* _Provided material_:
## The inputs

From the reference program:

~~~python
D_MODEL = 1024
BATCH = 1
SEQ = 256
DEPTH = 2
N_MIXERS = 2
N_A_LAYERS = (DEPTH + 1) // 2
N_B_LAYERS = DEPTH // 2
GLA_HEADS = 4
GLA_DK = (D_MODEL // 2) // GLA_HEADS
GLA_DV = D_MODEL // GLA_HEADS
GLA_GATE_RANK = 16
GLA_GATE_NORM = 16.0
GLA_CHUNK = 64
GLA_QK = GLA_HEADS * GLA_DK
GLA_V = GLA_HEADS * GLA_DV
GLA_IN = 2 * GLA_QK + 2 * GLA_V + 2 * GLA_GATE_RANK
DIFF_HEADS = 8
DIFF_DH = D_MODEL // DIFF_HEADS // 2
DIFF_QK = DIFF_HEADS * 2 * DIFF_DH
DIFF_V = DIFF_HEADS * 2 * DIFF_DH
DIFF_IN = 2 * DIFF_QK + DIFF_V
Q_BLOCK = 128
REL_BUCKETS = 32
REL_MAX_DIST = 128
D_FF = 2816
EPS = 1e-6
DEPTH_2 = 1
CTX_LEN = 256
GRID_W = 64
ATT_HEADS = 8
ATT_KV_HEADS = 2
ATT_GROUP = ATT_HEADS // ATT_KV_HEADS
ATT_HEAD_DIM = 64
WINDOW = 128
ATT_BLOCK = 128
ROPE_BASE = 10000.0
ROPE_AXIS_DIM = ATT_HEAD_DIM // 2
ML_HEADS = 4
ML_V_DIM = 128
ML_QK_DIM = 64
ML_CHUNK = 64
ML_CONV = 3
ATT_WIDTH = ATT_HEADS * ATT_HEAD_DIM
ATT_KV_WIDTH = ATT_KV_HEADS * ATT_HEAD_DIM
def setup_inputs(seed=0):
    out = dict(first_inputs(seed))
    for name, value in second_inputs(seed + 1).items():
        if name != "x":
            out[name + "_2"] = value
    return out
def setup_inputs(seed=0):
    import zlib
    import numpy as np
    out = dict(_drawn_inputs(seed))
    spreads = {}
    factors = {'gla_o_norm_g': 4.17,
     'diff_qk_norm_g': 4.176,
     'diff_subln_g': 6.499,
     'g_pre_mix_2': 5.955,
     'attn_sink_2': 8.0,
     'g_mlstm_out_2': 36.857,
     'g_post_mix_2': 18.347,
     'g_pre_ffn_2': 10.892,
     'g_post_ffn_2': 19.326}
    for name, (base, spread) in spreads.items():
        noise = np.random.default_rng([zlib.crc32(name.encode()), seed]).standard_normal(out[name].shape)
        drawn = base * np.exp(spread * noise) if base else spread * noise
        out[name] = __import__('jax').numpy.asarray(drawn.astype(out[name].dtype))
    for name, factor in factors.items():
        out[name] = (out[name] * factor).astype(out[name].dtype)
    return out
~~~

* _Directions_: In the listing above, the lines from the one containing "GLA_HEADS = 4" through the last line are to be returned exactly.

* _Task output_:
GLA_HEADS = 4
GLA_DK = (D_MODEL // 2) // GLA_HEADS
GLA_DV = D_MODEL // GLA_HEADS
GLA_GATE_RANK = 16
GLA_GATE_NORM = 16.0
GLA_CHUNK = 64
GLA_QK = GLA_HEADS * GLA_DK
GLA_V = GLA_HEADS * GLA_DV
GLA_IN = 2 * GLA_QK + 2 * GLA_V + 2 * GLA_GATE_RANK
DIFF_HEADS = 8
DIFF_DH = D_MODEL // DIFF_HEADS // 2
DIFF_QK = DIFF_HEADS * 2 * DIFF_DH
DIFF_V = DIFF_HEADS * 2 * DIFF_DH
DIFF_IN = 2 * DIFF_QK + DIFF_V
Q_BLOCK = 128
REL_BUCKETS = 32
REL_MAX_DIST = 128
D_FF = 2816
EPS = 1e-6
DEPTH_2 = 1
CTX_LEN = 256
GRID_W = 64
ATT_HEADS = 8
ATT_KV_HEADS = 2
ATT_GROUP = ATT_HEADS // ATT_KV_HEADS
ATT_HEAD_DIM = 64
WINDOW = 128
ATT_BLOCK = 128
ROPE_BASE = 10000.0
ROPE_AXIS_DIM = ATT_HEAD_DIM // 2
ML_HEADS = 4
ML_V_DIM = 128
ML_QK_DIM = 64
ML_CHUNK = 64
ML_CONV = 3
ATT_WIDTH = ATT_HEADS * ATT_HEAD_DIM
ATT_KV_WIDTH = ATT_KV_HEADS * ATT_HEAD_DIM
def setup_inputs(seed=0):
    out = dict(first_inputs(seed))
    for name, value in second_inputs(seed + 1).items():
        if name != "x":
            out[name + "_2"] = value
    return out
def setup_inputs(seed=0):
    import zlib
    import numpy as np
    out = dict(_drawn_inputs(seed))
    spreads = {}
    factors = {'gla_o_norm_g': 4.17,
     'diff_qk_norm_g': 4.176,
     'diff_subln_g': 6.499,
     'g_pre_mix_2': 5.955,
     'attn_sink_2': 8.0,
     'g_mlstm_out_2': 36.857,
     'g_post_mix_2': 18.347,
     'g_pre_ffn_2': 10.892,
     'g_post_ffn_2': 19.326}
    for name, (base, spread) in spreads.items():
        noise = np.random.default_rng([zlib.crc32(name.encode()), seed]).standard_normal(out[name].shape)
        drawn = base * np.exp(spread * noise) if base else spread * noise
        out[name] = __import__('jax').numpy.asarray(drawn.astype(out[name].dtype))
    for name, factor in factors.items():
        out[name] = (out[name] * factor).astype(out[name].dtype)
    return out
~~~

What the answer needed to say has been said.